[Work item] Using the material that follows, identify and copy each line with the string "written".

[Material provided]

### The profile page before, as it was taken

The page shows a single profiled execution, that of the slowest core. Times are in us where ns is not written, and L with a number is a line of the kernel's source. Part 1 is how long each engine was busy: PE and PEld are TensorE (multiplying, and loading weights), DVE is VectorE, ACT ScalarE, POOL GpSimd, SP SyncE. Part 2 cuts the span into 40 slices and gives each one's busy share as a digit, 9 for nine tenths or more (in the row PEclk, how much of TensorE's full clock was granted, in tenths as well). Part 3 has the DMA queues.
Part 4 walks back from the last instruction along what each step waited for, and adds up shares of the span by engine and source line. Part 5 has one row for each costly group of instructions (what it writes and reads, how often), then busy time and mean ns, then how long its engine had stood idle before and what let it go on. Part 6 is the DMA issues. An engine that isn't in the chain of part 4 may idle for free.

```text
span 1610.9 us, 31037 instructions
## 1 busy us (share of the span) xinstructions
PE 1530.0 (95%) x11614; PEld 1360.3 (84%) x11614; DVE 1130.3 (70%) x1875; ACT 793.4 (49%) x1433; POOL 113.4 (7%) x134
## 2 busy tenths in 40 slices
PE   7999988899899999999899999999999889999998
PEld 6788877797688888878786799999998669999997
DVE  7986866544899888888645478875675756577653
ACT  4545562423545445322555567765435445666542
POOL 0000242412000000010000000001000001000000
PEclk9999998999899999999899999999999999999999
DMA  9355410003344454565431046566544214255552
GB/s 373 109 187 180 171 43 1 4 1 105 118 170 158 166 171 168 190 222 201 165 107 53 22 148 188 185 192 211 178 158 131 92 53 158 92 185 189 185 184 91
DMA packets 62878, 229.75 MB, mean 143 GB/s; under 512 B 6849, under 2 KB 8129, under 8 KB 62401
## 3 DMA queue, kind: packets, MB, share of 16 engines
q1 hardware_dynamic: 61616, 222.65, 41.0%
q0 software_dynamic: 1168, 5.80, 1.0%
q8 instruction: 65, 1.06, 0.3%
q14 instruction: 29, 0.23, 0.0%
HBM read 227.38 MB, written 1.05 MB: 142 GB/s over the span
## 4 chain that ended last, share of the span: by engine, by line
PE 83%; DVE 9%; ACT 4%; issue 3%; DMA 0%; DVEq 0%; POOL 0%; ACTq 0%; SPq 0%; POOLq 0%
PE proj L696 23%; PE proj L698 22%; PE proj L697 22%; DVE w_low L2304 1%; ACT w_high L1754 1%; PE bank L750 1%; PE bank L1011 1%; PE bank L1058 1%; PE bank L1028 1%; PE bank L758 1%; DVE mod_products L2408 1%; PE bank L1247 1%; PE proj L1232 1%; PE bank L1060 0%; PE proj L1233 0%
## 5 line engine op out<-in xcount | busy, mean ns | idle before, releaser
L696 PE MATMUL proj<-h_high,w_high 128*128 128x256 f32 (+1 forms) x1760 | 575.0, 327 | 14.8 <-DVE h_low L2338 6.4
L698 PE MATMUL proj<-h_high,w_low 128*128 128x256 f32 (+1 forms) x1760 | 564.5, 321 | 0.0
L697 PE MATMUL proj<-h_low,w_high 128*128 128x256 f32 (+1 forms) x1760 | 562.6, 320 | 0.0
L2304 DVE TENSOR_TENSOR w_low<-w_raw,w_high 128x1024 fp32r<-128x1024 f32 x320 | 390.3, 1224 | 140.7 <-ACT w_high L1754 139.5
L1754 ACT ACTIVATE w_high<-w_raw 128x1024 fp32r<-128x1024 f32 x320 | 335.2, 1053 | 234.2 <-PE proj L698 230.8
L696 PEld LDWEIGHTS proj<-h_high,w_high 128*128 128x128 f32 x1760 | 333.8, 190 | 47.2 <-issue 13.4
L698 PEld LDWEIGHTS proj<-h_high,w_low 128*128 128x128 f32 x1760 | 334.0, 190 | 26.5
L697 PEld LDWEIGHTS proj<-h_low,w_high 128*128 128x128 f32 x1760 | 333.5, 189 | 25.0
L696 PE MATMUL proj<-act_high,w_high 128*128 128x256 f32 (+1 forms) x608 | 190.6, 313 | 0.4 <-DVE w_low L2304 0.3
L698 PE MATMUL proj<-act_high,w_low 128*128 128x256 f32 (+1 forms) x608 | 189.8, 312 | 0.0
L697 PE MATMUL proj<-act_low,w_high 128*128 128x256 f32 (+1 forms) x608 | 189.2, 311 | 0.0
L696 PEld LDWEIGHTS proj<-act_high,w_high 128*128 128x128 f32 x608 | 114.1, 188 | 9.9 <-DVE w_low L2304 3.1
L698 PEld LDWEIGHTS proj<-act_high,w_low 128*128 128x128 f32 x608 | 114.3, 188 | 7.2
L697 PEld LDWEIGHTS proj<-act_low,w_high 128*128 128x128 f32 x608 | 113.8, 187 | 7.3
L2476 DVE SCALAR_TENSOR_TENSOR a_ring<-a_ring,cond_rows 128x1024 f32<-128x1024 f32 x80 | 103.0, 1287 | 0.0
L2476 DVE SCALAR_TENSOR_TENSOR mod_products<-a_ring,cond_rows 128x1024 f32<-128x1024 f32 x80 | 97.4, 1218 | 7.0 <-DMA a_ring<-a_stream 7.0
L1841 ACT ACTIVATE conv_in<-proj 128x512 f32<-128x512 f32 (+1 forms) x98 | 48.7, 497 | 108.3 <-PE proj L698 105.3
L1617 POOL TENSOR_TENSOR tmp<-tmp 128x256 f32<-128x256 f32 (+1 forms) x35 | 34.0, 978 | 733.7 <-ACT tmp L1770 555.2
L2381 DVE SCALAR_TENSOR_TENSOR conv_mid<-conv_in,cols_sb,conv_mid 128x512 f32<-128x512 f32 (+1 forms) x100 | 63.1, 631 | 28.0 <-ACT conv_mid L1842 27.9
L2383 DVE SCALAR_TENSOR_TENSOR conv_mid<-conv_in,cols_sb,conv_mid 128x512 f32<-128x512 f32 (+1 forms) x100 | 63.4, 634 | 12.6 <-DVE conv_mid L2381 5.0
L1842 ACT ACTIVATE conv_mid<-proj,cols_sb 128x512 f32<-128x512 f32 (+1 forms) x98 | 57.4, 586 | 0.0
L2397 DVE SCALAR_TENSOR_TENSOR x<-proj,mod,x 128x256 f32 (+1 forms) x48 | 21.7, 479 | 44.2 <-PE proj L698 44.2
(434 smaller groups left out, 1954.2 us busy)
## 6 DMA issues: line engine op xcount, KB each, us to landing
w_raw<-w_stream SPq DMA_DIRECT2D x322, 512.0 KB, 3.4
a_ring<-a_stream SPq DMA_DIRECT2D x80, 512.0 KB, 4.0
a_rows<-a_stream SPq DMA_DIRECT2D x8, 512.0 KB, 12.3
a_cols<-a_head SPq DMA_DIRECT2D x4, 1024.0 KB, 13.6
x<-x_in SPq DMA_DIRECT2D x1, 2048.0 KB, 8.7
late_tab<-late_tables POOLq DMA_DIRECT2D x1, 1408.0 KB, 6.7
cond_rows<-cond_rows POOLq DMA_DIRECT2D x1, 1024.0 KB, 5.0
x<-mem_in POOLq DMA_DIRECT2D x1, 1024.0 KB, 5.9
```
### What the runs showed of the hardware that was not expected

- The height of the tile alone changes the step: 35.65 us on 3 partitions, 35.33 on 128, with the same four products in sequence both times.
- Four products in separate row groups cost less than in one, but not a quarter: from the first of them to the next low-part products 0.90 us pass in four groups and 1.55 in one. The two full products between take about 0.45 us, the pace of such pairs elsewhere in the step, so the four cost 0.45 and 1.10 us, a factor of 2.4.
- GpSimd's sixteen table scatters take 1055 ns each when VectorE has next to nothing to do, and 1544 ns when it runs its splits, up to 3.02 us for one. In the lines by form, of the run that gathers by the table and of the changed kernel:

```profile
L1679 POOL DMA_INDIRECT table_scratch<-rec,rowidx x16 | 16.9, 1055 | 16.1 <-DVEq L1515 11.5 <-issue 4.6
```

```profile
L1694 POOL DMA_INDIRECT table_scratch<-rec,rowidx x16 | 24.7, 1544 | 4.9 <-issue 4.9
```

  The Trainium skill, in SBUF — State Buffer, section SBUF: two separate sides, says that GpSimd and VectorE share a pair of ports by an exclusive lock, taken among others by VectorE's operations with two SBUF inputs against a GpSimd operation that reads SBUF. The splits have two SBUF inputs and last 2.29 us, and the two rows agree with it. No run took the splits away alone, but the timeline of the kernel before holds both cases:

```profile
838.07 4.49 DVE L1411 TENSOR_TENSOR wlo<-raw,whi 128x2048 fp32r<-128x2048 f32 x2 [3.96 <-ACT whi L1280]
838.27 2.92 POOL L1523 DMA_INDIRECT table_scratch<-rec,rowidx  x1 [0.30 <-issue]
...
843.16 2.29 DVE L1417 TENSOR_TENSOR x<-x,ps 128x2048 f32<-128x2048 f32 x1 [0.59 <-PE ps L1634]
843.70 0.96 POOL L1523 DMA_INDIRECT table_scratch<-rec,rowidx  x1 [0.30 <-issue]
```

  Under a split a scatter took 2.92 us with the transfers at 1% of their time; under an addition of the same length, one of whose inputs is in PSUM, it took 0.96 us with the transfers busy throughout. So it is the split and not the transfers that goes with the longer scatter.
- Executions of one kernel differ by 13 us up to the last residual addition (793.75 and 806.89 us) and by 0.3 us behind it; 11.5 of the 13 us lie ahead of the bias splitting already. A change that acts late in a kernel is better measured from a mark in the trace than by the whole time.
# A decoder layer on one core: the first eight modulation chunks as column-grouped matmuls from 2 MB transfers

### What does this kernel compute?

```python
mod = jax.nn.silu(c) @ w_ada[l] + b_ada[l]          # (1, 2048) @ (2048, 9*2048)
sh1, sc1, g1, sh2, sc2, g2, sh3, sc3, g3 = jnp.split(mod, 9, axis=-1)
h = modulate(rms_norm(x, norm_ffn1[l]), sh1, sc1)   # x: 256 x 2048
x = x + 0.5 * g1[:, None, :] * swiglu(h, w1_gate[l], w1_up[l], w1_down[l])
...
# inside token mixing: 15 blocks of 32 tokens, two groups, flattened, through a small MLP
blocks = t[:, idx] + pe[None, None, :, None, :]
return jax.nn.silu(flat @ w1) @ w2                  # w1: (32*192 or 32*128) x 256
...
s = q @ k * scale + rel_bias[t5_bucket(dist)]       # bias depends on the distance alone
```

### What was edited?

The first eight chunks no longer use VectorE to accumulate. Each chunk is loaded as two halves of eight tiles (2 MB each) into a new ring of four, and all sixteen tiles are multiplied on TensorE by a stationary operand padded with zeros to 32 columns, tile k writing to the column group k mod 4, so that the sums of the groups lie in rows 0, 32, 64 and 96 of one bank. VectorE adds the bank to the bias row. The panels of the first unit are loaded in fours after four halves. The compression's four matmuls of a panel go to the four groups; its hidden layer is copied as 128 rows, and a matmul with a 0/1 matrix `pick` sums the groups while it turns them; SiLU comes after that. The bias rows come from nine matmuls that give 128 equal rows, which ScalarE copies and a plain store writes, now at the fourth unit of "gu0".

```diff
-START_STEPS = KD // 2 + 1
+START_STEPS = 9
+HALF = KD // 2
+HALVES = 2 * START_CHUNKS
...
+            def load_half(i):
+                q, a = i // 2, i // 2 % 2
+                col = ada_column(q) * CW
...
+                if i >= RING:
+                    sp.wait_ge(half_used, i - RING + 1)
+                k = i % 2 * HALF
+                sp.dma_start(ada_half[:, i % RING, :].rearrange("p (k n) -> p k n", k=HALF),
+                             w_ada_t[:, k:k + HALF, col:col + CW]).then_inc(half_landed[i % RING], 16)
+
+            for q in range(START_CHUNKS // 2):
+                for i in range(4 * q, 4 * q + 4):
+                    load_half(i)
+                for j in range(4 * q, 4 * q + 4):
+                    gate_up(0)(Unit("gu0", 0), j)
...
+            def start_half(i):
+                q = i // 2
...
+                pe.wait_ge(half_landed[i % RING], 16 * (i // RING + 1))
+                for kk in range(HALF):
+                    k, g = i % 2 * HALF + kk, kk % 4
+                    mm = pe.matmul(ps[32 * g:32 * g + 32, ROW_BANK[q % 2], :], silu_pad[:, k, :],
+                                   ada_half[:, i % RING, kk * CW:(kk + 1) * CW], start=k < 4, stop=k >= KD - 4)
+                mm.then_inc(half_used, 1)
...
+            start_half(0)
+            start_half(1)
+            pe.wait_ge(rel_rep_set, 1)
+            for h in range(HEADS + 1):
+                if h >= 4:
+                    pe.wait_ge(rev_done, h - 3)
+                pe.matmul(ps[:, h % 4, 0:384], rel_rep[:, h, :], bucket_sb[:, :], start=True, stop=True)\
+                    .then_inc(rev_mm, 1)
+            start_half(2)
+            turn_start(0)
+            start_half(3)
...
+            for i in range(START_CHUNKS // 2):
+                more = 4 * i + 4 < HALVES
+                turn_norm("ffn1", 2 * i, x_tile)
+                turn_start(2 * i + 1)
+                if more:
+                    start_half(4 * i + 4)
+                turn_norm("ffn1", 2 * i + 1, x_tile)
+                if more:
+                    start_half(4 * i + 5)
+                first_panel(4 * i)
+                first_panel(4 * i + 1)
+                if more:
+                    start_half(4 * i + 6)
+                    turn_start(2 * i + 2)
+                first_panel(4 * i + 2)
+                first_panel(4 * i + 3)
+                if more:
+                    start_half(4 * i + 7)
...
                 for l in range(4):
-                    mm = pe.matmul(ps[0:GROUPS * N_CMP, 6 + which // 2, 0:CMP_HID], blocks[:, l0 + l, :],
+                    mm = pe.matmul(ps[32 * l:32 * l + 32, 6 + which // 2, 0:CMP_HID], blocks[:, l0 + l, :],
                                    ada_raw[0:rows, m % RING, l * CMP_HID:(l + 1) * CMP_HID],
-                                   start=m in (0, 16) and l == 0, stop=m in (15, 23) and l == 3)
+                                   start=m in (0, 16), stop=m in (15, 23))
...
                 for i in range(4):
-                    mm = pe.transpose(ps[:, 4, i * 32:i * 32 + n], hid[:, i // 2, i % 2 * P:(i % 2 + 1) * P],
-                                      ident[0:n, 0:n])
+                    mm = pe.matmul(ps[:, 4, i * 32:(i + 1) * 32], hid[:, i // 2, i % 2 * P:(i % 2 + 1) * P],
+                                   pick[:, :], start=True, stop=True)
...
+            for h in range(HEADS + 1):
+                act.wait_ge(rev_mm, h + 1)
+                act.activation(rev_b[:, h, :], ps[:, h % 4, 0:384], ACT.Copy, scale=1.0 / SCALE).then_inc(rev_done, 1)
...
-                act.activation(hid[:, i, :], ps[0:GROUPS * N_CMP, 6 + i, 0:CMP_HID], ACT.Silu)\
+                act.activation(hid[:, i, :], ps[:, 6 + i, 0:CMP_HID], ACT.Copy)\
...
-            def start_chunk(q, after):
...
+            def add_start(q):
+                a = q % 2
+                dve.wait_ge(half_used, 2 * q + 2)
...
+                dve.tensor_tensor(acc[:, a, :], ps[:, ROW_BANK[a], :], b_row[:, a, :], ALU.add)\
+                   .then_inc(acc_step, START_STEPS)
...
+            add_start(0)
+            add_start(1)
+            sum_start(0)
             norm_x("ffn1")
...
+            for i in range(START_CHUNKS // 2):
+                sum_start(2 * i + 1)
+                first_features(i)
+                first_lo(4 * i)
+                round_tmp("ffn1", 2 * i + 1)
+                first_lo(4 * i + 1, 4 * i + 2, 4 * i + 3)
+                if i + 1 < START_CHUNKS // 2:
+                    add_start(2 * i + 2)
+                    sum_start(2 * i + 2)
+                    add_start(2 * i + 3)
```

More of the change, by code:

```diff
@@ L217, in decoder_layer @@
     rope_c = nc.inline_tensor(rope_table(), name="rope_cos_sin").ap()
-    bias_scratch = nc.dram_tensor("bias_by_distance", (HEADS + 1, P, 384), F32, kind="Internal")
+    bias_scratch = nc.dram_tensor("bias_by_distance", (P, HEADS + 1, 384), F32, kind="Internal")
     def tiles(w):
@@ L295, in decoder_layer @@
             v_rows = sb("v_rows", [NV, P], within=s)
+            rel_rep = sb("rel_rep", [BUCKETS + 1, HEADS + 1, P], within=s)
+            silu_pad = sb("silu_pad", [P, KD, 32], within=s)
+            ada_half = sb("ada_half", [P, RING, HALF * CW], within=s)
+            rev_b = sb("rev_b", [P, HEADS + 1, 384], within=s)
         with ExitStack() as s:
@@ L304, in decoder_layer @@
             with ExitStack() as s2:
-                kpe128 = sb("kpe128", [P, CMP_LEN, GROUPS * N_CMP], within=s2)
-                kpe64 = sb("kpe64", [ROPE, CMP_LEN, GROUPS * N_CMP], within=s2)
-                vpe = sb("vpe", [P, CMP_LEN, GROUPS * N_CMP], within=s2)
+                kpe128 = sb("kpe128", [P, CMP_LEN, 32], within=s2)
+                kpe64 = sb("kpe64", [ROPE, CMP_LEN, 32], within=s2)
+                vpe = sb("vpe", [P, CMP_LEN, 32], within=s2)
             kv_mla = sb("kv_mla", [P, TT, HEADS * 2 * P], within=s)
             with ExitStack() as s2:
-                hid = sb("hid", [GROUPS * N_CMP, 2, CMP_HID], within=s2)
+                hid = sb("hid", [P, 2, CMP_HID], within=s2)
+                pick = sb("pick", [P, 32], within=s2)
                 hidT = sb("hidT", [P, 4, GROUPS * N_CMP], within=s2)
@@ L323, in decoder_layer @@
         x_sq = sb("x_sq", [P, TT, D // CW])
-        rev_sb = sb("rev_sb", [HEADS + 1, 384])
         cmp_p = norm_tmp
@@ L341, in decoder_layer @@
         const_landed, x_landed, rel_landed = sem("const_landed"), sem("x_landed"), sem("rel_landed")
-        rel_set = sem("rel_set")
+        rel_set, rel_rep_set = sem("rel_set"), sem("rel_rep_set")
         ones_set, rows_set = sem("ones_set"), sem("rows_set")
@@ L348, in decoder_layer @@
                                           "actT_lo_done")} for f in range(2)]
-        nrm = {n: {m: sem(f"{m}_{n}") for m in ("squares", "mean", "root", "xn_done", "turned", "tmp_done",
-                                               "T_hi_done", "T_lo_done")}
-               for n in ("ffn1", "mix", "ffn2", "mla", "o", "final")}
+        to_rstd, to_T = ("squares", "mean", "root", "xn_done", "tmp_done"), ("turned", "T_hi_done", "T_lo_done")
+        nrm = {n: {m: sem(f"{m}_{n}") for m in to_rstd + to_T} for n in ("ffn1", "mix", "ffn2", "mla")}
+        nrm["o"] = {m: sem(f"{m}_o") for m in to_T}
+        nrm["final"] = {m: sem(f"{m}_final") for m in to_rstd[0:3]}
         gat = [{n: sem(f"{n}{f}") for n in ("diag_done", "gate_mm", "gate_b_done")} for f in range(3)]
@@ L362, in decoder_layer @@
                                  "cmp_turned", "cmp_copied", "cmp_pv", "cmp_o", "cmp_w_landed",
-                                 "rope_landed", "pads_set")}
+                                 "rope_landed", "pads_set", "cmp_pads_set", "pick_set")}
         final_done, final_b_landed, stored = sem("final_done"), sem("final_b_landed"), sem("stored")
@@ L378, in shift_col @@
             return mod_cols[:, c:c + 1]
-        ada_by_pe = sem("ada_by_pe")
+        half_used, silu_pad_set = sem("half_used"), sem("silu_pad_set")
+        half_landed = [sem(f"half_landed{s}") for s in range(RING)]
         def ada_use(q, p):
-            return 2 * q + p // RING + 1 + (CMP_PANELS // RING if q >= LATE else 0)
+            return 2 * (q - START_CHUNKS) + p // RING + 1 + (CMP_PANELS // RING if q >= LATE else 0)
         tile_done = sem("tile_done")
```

[Output for this task]
The page shows a single profiled execution, that of the slowest core. Times are in us where ns is not written, and L with a number is a line of the kernel's source. Part 1 is how long each engine was busy: PE and PEld are TensorE (multiplying, and loading weights), DVE is VectorE, ACT ScalarE, POOL GpSimd, SP SyncE. Part 2 cuts the span into 40 slices and gives each one's busy share as a digit, 9 for nine tenths or more (in the row PEclk, how much of TensorE's full clock was granted, in tenths as well). Part 3 has the DMA queues.
HBM read 227.38 MB, written 1.05 MB: 142 GB/s over the span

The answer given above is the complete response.